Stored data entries
Start of Block

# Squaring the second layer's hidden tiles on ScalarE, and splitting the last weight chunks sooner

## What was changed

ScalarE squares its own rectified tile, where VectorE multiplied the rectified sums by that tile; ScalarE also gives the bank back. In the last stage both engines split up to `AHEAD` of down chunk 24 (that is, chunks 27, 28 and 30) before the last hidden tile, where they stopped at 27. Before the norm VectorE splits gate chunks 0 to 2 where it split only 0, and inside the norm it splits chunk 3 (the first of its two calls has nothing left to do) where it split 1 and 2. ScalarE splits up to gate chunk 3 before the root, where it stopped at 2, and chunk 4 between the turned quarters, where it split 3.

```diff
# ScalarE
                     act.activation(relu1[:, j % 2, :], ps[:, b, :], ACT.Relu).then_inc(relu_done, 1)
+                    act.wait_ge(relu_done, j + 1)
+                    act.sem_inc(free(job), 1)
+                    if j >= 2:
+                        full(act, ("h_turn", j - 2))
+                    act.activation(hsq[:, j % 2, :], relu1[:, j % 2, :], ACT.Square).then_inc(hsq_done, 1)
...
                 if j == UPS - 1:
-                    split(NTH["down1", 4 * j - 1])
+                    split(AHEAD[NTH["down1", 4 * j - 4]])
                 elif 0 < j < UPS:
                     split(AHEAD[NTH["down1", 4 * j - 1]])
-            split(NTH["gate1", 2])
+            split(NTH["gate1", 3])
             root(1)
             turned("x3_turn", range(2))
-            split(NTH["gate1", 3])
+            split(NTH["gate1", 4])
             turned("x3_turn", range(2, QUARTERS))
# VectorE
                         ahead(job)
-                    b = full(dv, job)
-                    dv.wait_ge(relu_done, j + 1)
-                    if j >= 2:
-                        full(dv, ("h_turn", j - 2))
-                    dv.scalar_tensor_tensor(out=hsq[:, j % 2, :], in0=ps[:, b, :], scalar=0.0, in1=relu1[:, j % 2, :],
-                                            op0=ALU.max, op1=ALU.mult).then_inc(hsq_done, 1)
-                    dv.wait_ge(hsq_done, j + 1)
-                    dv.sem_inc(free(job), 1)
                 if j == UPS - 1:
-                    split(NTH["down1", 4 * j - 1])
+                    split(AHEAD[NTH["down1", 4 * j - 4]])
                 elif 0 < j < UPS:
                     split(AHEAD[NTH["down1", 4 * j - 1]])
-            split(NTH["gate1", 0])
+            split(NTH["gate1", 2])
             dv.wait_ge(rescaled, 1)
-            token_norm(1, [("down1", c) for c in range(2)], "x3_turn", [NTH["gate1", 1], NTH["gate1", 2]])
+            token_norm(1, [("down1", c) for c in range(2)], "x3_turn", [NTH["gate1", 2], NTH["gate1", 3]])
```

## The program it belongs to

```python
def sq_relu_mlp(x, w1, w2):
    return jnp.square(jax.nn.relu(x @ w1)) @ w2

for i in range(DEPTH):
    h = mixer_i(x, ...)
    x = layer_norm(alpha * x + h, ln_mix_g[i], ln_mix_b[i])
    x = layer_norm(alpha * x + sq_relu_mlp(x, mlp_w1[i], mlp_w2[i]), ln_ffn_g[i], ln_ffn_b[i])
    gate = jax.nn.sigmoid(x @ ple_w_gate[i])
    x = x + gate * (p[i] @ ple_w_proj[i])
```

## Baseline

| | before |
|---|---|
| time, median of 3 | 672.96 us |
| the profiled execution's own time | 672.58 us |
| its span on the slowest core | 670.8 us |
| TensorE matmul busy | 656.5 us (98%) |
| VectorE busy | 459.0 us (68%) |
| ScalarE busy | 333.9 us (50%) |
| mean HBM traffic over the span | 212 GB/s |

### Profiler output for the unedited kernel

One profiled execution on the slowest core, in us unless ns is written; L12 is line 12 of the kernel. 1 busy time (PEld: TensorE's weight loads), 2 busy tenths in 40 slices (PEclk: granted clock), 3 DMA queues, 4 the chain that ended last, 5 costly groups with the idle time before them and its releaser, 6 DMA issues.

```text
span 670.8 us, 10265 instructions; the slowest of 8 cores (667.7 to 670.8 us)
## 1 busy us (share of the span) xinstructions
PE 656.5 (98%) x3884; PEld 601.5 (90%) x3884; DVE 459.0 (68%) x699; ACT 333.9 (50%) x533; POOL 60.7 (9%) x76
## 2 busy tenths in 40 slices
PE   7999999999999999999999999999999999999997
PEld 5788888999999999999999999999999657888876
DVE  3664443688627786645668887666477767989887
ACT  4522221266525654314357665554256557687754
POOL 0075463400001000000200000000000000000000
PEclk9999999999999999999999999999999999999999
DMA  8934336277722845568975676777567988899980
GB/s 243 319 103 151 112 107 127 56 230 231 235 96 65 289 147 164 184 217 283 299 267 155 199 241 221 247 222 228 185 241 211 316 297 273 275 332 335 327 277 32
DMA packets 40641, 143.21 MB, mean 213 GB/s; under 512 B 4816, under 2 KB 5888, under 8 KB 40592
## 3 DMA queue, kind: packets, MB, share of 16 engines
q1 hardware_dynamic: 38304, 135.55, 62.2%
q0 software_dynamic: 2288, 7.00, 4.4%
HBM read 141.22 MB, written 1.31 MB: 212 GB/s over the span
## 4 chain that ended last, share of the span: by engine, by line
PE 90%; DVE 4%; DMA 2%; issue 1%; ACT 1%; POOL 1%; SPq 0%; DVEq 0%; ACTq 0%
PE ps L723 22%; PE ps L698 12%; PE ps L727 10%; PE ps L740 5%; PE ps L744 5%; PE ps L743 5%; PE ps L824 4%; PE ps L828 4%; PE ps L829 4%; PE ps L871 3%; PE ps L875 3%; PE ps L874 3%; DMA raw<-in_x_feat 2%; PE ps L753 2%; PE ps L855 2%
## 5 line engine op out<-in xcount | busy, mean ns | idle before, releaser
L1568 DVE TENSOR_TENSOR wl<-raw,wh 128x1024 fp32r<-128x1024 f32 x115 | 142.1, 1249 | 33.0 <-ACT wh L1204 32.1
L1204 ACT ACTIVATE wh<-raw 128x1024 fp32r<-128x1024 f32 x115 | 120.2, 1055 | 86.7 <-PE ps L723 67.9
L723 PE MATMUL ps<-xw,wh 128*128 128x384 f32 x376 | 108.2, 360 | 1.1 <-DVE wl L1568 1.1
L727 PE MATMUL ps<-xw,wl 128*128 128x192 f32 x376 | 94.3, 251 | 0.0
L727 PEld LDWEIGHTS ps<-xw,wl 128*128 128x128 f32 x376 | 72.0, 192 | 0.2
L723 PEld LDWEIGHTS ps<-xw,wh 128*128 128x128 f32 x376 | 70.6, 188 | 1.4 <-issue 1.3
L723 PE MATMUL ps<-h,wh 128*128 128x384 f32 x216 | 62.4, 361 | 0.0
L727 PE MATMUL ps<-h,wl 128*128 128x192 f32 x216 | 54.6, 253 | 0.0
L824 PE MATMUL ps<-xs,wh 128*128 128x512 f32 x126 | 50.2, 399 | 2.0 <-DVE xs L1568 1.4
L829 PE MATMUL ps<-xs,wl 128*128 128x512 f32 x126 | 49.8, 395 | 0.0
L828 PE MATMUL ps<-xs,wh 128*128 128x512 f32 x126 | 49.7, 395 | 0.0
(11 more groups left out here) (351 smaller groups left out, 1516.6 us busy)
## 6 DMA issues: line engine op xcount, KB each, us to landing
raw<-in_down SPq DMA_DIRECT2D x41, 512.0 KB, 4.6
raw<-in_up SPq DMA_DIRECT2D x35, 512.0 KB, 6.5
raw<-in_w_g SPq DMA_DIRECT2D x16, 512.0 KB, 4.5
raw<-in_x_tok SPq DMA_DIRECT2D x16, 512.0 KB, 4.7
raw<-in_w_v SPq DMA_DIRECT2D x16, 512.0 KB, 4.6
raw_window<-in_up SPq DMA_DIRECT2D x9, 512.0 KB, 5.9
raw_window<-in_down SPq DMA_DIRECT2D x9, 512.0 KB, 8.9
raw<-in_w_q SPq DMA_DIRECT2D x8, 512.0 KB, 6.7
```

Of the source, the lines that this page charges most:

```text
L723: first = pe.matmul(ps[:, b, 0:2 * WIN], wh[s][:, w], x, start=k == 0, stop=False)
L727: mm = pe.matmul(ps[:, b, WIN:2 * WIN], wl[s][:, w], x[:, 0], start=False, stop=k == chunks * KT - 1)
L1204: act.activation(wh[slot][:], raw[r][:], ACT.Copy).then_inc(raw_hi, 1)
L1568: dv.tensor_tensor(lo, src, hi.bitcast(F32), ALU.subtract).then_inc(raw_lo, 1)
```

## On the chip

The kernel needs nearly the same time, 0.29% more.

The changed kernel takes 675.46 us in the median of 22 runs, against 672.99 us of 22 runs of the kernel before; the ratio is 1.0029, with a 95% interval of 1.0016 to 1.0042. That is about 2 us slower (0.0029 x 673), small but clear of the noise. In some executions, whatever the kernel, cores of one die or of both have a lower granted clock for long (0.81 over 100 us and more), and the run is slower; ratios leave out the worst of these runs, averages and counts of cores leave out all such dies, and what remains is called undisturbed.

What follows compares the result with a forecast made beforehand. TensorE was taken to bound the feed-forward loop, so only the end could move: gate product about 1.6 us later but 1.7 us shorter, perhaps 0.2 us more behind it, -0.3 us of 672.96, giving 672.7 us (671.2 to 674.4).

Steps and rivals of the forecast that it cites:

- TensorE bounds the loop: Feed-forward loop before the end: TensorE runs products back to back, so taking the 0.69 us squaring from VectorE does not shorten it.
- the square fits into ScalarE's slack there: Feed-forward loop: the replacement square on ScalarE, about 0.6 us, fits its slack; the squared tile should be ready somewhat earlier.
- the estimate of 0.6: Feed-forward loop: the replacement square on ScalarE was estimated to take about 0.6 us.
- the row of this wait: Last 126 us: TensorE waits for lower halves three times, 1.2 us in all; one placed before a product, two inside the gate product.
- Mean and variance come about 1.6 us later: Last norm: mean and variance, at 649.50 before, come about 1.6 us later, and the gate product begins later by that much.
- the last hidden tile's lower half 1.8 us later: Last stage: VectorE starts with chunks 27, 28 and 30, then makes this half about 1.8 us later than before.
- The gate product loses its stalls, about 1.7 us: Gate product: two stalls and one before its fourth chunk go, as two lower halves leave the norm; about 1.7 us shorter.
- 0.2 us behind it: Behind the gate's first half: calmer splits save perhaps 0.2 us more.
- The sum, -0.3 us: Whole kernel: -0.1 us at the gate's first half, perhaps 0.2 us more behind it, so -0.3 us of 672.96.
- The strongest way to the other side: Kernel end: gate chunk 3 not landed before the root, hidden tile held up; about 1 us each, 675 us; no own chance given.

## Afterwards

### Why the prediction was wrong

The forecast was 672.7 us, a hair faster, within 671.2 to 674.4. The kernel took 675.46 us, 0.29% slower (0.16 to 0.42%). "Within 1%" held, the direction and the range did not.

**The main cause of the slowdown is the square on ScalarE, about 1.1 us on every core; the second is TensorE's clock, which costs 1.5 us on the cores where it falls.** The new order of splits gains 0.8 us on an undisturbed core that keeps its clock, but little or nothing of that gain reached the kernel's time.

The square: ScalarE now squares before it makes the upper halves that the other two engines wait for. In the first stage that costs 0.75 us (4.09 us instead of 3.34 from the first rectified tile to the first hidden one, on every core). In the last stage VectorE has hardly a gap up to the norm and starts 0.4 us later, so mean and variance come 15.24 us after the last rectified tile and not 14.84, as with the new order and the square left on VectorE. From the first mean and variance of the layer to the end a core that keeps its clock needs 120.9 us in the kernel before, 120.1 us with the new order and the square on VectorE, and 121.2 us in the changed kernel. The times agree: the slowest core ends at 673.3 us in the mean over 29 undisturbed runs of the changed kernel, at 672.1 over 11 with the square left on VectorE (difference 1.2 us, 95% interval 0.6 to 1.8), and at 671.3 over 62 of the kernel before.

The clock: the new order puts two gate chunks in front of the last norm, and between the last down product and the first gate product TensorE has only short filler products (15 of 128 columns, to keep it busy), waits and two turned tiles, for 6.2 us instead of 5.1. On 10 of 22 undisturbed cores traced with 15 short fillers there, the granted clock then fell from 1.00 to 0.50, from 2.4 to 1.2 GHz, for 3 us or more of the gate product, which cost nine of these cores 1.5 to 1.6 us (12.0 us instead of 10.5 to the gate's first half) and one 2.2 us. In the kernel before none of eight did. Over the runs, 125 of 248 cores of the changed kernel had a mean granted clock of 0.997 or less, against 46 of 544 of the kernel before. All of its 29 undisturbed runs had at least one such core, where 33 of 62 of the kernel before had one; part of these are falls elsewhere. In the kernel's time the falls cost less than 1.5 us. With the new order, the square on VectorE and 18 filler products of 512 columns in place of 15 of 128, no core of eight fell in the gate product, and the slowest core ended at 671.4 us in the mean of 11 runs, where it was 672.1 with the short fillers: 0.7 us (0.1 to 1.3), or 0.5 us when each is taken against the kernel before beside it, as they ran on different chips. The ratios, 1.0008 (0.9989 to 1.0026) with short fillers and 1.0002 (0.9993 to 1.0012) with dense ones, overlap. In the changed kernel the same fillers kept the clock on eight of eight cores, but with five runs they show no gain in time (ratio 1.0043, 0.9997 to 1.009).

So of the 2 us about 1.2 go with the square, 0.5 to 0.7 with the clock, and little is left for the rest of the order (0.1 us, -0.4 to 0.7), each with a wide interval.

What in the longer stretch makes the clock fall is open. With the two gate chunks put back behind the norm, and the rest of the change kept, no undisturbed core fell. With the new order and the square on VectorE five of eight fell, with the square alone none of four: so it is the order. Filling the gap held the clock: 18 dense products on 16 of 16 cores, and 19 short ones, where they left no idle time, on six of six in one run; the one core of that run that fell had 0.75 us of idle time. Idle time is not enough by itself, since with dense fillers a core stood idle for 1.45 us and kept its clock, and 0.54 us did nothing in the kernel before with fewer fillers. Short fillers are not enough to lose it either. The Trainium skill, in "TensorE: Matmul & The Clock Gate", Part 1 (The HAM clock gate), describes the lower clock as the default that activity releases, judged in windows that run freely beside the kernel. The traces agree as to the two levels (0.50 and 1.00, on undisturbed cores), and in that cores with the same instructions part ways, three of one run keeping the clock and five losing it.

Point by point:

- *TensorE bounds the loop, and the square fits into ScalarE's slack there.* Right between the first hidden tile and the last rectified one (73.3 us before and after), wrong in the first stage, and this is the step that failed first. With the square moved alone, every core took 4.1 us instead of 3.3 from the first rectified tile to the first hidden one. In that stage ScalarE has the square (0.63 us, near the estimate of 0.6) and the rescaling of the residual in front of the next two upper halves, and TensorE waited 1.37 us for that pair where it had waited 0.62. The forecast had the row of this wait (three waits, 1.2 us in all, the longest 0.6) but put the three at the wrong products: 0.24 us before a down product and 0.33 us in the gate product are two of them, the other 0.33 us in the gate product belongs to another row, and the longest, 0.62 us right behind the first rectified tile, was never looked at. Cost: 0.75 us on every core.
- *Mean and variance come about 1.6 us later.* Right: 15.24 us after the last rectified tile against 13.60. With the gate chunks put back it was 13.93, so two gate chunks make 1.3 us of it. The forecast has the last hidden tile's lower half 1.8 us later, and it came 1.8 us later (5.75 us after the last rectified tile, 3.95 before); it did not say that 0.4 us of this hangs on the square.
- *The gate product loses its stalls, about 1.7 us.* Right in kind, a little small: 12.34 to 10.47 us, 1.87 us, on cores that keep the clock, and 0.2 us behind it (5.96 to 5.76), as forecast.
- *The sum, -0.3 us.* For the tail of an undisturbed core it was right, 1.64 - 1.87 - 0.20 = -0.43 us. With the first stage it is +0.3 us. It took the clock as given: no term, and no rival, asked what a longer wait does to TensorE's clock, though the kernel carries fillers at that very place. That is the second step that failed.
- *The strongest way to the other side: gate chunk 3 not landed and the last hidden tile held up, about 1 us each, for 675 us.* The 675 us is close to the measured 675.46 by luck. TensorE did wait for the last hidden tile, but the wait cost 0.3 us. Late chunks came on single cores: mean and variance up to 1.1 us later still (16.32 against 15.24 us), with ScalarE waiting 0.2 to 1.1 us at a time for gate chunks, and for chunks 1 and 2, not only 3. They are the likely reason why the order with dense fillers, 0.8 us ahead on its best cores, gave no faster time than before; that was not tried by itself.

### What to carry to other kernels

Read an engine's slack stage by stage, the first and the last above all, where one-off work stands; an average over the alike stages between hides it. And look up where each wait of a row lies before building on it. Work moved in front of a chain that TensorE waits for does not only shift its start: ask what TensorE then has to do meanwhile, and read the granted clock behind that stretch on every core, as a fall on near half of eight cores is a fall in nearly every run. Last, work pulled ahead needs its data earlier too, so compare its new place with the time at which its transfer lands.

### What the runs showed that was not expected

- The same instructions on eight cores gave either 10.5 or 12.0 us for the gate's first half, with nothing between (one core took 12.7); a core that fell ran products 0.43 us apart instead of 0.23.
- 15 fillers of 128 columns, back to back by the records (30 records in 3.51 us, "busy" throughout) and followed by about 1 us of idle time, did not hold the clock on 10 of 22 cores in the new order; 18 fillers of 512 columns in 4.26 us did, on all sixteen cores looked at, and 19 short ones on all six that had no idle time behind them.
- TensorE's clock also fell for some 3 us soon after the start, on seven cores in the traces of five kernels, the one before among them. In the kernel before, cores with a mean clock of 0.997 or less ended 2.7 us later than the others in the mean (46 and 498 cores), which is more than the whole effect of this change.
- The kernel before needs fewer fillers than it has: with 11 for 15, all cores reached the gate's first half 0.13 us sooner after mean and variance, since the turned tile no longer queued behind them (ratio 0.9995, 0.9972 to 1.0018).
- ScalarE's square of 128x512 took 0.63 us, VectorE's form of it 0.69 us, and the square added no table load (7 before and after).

End of Block

Among the lines above, find those containing the word "engines" and copy each.

### SOLUTION TO THE EXERCISE
ScalarE squares its own rectified tile, where VectorE multiplied the rectified sums by that tile; ScalarE also gives the bank back. In the last stage both engines split up to `AHEAD` of down chunk 24 (that is, chunks 27, 28 and 30) before the last hidden tile, where they stopped at 27. Before the norm VectorE splits gate chunks 0 to 2 where it split only 0, and inside the norm it splits chunk 3 (the first of its two calls has nothing left to do) where it split 1 and 2. ScalarE splits up to gate chunk 3 before the root, where it stopped at 2, and chunk 4 between the turned quarters, where it split 3.
## 3 DMA queue, kind: packets, MB, share of 16 engines
The square: ScalarE now squares before it makes the upper halves that the other two engines wait for. In the first stage that costs 0.75 us (4.09 us instead of 3.34 from the first rectified tile to the first hidden one, on every core). In the last stage VectorE has hardly a gap up to the norm and starts 0.4 us later, so mean and variance come 15.24 us after the last rectified tile and not 14.84, as with the new order and the square left on VectorE. From the first mean and variance of the layer to the end a core that keeps its clock needs 120.9 us in the kernel before, 120.1 us with the new order and the square on VectorE, and 121.2 us in the changed kernel. The times agree: the slowest core ends at 673.3 us in the mean over 29 undisturbed runs of the changed kernel, at 672.1 over 11 with the square left on VectorE (difference 1.2 us, 95% interval 0.6 to 1.8), and at 671.3 over 62 of the kernel before.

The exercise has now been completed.